[Start of section]
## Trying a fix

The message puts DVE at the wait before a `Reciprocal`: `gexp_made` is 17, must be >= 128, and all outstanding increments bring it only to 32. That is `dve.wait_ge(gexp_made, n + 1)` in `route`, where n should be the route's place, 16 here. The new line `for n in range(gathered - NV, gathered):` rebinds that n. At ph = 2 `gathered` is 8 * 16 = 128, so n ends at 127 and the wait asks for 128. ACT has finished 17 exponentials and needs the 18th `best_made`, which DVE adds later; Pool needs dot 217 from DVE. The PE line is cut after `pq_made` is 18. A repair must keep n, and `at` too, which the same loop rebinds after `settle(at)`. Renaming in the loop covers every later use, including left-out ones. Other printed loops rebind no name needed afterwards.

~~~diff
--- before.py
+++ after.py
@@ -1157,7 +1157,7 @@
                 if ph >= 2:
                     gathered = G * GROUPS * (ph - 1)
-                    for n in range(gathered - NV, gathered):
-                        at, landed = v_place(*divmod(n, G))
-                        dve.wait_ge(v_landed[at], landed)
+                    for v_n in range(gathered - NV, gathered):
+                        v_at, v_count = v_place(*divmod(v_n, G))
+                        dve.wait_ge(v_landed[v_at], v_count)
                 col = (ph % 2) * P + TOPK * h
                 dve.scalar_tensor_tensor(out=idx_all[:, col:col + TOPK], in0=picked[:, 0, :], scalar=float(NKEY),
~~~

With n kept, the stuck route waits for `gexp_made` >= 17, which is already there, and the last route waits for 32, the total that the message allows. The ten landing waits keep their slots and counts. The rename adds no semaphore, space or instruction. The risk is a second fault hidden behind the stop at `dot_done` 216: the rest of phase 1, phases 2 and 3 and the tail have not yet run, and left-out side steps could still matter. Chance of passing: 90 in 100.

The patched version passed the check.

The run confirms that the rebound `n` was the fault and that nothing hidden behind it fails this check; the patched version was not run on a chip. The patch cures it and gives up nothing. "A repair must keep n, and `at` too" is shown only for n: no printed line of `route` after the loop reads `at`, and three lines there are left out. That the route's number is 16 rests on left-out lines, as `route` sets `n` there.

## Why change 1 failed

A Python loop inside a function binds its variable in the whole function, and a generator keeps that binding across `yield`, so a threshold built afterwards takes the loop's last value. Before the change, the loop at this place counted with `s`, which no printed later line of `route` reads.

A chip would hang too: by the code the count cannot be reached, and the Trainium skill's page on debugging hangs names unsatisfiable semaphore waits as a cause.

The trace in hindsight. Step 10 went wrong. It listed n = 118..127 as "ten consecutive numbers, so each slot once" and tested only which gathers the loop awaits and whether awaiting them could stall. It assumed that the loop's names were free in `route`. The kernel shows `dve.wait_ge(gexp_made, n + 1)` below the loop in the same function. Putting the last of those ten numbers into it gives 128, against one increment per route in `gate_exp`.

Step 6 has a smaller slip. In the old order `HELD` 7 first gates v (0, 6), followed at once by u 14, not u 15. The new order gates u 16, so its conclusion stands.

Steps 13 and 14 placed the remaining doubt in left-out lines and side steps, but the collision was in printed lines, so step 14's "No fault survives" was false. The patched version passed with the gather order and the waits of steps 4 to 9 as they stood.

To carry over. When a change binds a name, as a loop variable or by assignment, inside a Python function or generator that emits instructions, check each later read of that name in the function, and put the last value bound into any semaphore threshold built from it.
[End of section]
*WORK TO COMPLETE*. Transcribe the entire listing. Leave every word as it is.

*TASK ANSWER*.
## Trying a fix

The message puts DVE at the wait before a `Reciprocal`: `gexp_made` is 17, must be >= 128, and all outstanding increments bring it only to 32. That is `dve.wait_ge(gexp_made, n + 1)` in `route`, where n should be the route's place, 16 here. The new line `for n in range(gathered - NV, gathered):` rebinds that n. At ph = 2 `gathered` is 8 * 16 = 128, so n ends at 127 and the wait asks for 128. ACT has finished 17 exponentials and needs the 18th `best_made`, which DVE adds later; Pool needs dot 217 from DVE. The PE line is cut after `pq_made` is 18. A repair must keep n, and `at` too, which the same loop rebinds after `settle(at)`. Renaming in the loop covers every later use, including left-out ones. Other printed loops rebind no name needed afterwards.

~~~diff
--- before.py
+++ after.py
@@ -1157,7 +1157,7 @@
                 if ph >= 2:
                     gathered = G * GROUPS * (ph - 1)
-                    for n in range(gathered - NV, gathered):
-                        at, landed = v_place(*divmod(n, G))
-                        dve.wait_ge(v_landed[at], landed)
+                    for v_n in range(gathered - NV, gathered):
+                        v_at, v_count = v_place(*divmod(v_n, G))
+                        dve.wait_ge(v_landed[v_at], v_count)
                 col = (ph % 2) * P + TOPK * h
                 dve.scalar_tensor_tensor(out=idx_all[:, col:col + TOPK], in0=picked[:, 0, :], scalar=float(NKEY),
~~~

With n kept, the stuck route waits for `gexp_made` >= 17, which is already there, and the last route waits for 32, the total that the message allows. The ten landing waits keep their slots and counts. The rename adds no semaphore, space or instruction. The risk is a second fault hidden behind the stop at `dot_done` 216: the rest of phase 1, phases 2 and 3 and the tail have not yet run, and left-out side steps could still matter. Chance of passing: 90 in 100.

The patched version passed the check.

The run confirms that the rebound `n` was the fault and that nothing hidden behind it fails this check; the patched version was not run on a chip. The patch cures it and gives up nothing. "A repair must keep n, and `at` too" is shown only for n: no printed line of `route` after the loop reads `at`, and three lines there are left out. That the route's number is 16 rests on left-out lines, as `route` sets `n` there.

## Why change 1 failed

A Python loop inside a function binds its variable in the whole function, and a generator keeps that binding across `yield`, so a threshold built afterwards takes the loop's last value. Before the change, the loop at this place counted with `s`, which no printed later line of `route` reads.

A chip would hang too: by the code the count cannot be reached, and the Trainium skill's page on debugging hangs names unsatisfiable semaphore waits as a cause.

The trace in hindsight. Step 10 went wrong. It listed n = 118..127 as "ten consecutive numbers, so each slot once" and tested only which gathers the loop awaits and whether awaiting them could stall. It assumed that the loop's names were free in `route`. The kernel shows `dve.wait_ge(gexp_made, n + 1)` below the loop in the same function. Putting the last of those ten numbers into it gives 128, against one increment per route in `gate_exp`.

Step 6 has a smaller slip. In the old order `HELD` 7 first gates v (0, 6), followed at once by u 14, not u 15. The new order gates u 16, so its conclusion stands.

Steps 13 and 14 placed the remaining doubt in left-out lines and side steps, but the collision was in printed lines, so step 14's "No fault survives" was false. The patched version passed with the gather order and the waits of steps 4 to 9 as they stood.

To carry over. When a change binds a name, as a loop variable or by assignment, inside a Python function or generator that emits instructions, check each later read of that name in the function, and put the last value bound into any semaphore threshold built from it.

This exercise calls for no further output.